## PROMPT
Only lines holding the word "left" are wanted. Copy them from the listing below.

## PROVIDED RECORDS

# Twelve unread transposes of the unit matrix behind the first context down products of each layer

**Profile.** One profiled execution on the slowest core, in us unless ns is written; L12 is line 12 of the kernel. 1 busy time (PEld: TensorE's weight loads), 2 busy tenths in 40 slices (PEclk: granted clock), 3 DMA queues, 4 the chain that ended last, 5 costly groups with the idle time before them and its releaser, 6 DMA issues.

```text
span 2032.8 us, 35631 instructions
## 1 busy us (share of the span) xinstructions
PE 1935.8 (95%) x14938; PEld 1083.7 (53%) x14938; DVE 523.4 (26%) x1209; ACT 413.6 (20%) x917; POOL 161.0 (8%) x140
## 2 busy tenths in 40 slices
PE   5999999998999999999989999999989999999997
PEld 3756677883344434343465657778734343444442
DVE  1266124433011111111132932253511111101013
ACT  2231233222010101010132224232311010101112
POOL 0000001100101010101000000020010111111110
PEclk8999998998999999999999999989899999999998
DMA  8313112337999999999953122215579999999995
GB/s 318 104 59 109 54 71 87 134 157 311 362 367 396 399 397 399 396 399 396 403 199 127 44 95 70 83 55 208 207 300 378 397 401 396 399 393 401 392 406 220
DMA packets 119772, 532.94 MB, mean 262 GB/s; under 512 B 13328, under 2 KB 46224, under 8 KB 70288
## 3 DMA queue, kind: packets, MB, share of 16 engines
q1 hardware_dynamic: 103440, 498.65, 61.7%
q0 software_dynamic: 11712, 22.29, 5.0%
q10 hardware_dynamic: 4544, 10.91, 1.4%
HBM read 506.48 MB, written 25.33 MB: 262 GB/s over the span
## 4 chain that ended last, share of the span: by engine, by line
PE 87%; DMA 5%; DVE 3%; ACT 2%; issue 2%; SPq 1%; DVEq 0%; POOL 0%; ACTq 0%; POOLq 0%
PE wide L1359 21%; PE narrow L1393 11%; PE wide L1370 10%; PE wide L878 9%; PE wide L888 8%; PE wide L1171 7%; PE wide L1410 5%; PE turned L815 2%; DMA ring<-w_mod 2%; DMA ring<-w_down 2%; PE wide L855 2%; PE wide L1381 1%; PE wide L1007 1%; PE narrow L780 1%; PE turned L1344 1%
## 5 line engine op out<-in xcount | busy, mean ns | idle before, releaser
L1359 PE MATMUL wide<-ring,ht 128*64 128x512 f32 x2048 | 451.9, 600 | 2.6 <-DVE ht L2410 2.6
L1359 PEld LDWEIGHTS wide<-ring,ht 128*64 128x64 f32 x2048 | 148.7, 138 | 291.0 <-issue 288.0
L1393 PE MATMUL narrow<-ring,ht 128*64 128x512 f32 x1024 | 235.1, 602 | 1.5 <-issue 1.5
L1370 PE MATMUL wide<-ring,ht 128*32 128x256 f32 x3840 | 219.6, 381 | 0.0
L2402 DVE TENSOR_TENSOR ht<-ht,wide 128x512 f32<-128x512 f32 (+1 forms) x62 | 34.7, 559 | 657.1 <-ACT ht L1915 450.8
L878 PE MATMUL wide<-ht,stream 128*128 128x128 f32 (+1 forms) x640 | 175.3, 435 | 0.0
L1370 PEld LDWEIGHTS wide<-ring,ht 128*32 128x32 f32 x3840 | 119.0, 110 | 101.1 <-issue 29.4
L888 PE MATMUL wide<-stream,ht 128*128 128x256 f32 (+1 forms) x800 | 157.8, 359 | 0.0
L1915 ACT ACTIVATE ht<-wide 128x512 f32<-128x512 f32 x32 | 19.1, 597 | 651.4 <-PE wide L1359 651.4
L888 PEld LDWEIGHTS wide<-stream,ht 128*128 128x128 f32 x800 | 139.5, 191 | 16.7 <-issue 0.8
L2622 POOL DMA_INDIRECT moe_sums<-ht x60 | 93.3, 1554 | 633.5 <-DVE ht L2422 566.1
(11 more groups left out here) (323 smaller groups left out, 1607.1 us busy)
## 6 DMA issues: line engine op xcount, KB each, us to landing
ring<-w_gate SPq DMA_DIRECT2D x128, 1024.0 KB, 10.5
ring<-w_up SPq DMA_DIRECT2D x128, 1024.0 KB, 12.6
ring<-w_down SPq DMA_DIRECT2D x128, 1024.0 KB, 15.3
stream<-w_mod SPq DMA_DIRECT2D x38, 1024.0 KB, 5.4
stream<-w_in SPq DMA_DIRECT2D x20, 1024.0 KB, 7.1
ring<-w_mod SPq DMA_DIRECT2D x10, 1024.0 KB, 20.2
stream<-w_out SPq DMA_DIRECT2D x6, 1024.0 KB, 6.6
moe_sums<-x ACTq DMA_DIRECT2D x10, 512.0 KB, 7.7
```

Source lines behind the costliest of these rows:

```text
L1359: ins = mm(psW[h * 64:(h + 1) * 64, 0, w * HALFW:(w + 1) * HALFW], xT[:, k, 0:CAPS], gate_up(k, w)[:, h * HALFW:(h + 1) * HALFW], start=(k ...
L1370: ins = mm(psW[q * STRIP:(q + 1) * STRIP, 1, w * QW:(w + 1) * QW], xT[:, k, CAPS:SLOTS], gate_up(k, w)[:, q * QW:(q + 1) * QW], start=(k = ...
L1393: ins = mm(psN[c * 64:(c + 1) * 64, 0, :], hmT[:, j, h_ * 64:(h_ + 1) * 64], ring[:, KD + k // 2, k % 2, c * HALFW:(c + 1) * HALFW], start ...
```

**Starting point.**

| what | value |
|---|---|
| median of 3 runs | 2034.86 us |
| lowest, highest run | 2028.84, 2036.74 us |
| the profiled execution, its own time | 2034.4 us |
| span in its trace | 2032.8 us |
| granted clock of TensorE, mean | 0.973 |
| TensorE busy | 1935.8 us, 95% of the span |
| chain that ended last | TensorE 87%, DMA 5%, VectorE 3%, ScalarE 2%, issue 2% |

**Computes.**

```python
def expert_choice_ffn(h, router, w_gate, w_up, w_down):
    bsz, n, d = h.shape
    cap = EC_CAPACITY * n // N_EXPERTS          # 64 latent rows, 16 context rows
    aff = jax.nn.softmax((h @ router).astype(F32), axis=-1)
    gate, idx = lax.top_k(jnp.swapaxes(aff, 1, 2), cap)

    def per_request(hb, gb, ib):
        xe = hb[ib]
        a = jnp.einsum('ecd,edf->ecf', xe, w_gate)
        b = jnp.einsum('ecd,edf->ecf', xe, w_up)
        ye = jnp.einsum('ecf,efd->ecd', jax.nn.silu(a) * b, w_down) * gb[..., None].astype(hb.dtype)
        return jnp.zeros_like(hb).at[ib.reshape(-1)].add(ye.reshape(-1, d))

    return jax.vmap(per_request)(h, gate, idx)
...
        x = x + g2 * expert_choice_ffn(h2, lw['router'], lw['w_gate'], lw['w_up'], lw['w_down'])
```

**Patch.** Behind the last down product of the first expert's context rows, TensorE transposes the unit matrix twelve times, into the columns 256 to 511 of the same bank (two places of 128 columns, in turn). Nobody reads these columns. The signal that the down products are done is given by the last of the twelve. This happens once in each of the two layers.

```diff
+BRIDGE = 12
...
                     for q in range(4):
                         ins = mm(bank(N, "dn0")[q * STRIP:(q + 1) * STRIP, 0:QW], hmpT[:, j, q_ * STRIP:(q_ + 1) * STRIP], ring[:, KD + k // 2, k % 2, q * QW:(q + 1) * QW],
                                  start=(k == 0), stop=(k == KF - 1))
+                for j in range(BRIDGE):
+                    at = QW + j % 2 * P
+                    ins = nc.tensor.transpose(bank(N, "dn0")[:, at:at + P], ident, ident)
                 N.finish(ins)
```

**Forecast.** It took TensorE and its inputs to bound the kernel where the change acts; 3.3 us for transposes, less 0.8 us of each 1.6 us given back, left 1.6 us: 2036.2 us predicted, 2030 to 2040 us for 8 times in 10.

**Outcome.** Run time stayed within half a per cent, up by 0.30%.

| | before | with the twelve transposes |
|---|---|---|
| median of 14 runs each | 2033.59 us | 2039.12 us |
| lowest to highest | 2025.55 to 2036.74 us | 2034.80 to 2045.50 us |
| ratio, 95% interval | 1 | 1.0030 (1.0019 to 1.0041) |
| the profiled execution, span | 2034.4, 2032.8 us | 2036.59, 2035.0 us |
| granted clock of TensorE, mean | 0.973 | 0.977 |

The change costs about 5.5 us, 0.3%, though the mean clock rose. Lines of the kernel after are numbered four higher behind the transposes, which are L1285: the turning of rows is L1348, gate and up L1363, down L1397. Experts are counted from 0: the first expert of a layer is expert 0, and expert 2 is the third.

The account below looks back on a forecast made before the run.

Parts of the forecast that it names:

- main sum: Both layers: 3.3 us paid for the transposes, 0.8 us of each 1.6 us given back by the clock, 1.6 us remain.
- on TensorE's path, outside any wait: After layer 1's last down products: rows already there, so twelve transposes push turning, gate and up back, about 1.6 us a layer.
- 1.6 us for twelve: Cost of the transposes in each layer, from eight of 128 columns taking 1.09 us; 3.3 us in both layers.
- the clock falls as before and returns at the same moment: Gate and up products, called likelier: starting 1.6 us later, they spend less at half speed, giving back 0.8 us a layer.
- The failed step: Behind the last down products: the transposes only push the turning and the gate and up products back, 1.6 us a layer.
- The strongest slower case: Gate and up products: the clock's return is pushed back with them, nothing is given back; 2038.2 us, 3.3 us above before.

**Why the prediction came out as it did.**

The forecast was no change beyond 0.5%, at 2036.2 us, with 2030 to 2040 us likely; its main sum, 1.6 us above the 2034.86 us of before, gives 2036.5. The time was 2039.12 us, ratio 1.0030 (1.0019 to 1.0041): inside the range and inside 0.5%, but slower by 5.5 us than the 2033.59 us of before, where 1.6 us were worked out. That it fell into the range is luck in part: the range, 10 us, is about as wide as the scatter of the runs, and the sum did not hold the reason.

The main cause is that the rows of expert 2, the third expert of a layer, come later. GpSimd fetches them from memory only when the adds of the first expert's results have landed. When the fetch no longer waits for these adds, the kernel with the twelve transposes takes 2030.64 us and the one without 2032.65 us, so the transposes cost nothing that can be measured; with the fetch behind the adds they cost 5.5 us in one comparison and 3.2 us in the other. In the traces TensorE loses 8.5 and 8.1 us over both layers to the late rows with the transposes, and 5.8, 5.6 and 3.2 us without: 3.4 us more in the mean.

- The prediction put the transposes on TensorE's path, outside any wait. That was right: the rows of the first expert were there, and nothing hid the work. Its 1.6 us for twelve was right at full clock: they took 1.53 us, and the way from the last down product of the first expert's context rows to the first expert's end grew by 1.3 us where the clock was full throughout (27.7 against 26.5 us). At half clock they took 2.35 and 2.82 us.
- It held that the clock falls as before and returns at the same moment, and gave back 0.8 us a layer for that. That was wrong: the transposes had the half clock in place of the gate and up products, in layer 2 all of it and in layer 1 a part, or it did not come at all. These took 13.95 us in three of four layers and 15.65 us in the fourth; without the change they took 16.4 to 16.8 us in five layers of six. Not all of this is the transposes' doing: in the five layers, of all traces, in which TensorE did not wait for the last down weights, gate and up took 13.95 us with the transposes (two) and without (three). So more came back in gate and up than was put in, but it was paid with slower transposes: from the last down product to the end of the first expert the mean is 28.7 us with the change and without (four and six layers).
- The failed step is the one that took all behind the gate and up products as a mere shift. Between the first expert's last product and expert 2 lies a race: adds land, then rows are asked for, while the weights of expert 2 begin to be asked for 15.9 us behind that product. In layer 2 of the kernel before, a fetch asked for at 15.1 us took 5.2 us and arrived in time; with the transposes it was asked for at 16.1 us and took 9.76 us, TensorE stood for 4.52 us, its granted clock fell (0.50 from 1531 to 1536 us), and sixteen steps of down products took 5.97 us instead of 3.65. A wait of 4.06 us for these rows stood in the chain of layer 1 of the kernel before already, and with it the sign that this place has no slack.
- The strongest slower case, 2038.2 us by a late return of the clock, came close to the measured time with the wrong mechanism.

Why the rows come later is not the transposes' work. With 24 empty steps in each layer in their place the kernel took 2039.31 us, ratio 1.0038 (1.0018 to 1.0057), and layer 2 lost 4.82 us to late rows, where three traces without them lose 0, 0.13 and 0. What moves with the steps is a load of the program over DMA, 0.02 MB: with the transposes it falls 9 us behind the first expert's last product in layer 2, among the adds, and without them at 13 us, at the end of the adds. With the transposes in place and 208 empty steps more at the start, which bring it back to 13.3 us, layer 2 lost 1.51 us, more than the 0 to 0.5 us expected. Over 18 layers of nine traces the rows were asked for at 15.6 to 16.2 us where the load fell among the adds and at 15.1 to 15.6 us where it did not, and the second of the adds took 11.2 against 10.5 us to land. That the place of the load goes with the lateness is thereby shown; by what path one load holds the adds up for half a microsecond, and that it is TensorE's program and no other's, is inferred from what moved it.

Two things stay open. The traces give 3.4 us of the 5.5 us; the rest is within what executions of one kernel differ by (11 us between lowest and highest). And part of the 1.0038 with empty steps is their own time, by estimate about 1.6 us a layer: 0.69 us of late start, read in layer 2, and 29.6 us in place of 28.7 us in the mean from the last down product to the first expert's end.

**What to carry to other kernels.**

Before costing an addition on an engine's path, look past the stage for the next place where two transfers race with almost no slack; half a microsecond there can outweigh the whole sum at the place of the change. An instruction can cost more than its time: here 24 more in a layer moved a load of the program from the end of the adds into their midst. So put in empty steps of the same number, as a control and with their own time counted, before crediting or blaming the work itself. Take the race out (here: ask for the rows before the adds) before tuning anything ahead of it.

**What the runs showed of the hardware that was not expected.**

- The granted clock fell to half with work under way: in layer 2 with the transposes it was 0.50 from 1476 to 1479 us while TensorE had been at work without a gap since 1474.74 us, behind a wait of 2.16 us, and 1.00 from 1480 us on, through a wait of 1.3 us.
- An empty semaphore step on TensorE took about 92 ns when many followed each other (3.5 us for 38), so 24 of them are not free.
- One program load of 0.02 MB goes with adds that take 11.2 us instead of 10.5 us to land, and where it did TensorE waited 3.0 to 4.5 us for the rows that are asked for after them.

## EXPECTED OUTPUT
(11 more groups left out here) (323 smaller groups left out, 1607.1 us busy)
**Forecast.** It took TensorE and its inputs to bound the kernel where the change acts; 3.3 us for transposes, less 0.8 us of each 1.6 us given back, left 1.6 us: 2036.2 us predicted, 2030 to 2040 us for 8 times in 10.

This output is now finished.